● **WHAT THE EXERCISE ASKS**: Count the lines holding the string "chain" in the records, and give only the count.
---
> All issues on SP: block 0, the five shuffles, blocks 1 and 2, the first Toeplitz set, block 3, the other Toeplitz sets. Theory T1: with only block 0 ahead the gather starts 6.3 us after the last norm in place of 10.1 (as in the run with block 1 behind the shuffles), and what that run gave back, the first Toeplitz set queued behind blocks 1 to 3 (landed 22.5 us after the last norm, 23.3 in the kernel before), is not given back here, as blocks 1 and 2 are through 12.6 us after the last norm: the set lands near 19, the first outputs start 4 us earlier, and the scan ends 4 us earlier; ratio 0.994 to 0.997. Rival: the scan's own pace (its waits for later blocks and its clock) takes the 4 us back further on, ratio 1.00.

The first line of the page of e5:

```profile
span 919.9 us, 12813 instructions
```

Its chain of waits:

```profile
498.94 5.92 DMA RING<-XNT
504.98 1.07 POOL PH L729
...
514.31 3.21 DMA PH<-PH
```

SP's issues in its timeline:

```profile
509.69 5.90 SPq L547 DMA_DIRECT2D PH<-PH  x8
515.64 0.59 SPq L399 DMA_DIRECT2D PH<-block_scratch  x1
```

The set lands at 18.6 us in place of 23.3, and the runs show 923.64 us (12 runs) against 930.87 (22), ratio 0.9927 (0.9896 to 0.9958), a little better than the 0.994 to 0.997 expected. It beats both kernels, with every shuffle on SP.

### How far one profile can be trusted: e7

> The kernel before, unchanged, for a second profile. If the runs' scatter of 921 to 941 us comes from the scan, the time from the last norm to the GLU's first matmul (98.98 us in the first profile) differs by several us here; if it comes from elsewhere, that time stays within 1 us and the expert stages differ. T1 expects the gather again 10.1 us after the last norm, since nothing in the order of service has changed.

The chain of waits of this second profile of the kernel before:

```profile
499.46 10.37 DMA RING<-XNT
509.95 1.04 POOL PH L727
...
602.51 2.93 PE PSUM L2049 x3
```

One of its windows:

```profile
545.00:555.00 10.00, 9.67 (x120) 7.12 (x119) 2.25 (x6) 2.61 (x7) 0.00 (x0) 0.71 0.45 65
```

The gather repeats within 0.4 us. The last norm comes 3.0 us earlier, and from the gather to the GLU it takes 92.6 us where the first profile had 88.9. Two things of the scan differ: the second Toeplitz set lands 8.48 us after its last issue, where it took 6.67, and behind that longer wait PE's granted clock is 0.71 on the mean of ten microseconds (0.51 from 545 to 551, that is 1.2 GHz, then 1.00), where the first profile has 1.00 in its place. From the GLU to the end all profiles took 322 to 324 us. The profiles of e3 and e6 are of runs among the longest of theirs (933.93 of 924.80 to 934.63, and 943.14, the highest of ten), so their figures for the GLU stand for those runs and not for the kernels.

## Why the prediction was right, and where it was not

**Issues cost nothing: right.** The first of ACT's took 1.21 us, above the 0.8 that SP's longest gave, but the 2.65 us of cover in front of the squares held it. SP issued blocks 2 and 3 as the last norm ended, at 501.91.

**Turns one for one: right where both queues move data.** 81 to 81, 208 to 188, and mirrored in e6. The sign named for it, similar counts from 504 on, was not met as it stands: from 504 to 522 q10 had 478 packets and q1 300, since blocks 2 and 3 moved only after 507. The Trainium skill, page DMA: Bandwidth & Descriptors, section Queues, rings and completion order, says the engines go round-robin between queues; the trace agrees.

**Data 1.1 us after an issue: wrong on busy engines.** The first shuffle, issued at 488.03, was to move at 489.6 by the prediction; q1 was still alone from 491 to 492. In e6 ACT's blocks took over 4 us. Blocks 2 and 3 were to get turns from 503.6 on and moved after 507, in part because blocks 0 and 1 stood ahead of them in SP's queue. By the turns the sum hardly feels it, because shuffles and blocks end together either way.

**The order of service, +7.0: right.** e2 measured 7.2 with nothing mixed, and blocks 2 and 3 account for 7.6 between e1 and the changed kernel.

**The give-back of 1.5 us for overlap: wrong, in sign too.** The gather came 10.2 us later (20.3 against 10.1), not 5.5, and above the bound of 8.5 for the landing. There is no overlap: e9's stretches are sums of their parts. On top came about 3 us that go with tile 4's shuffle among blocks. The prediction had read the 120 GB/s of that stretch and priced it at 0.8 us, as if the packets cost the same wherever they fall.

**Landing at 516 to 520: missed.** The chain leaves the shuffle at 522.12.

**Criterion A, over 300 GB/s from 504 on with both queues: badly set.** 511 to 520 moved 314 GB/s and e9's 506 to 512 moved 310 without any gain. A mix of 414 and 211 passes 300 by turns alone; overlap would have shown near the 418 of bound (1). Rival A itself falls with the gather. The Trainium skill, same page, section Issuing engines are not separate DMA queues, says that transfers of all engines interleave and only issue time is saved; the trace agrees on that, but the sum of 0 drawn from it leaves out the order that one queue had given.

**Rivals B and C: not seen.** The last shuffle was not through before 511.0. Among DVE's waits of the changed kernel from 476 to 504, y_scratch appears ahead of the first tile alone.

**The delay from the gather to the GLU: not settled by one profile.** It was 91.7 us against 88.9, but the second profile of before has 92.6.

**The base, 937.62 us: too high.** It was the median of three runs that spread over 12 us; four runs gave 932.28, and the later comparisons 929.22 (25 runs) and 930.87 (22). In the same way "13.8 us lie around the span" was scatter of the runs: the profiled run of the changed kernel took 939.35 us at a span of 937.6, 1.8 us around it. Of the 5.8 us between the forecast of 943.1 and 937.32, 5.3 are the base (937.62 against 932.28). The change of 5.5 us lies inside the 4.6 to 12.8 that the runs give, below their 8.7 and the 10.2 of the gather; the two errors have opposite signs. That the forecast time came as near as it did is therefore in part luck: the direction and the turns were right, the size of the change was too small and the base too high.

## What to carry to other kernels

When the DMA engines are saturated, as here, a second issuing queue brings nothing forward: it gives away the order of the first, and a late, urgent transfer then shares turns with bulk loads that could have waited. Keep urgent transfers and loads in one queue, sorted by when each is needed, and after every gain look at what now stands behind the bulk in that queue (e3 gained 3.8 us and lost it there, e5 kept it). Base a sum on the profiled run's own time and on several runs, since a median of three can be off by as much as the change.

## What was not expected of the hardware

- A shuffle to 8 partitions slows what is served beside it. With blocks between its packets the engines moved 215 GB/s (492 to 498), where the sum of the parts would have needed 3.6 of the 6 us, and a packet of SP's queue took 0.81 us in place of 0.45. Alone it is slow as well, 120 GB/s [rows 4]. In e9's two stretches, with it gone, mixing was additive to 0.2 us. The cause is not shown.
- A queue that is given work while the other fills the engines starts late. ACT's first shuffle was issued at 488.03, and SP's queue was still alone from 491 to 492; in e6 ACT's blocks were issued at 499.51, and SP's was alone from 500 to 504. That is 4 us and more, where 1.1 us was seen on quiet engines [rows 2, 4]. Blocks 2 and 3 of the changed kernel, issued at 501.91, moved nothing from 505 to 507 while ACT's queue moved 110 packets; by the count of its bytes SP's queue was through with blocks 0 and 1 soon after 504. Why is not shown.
---
● **FINISHED TASK**: 3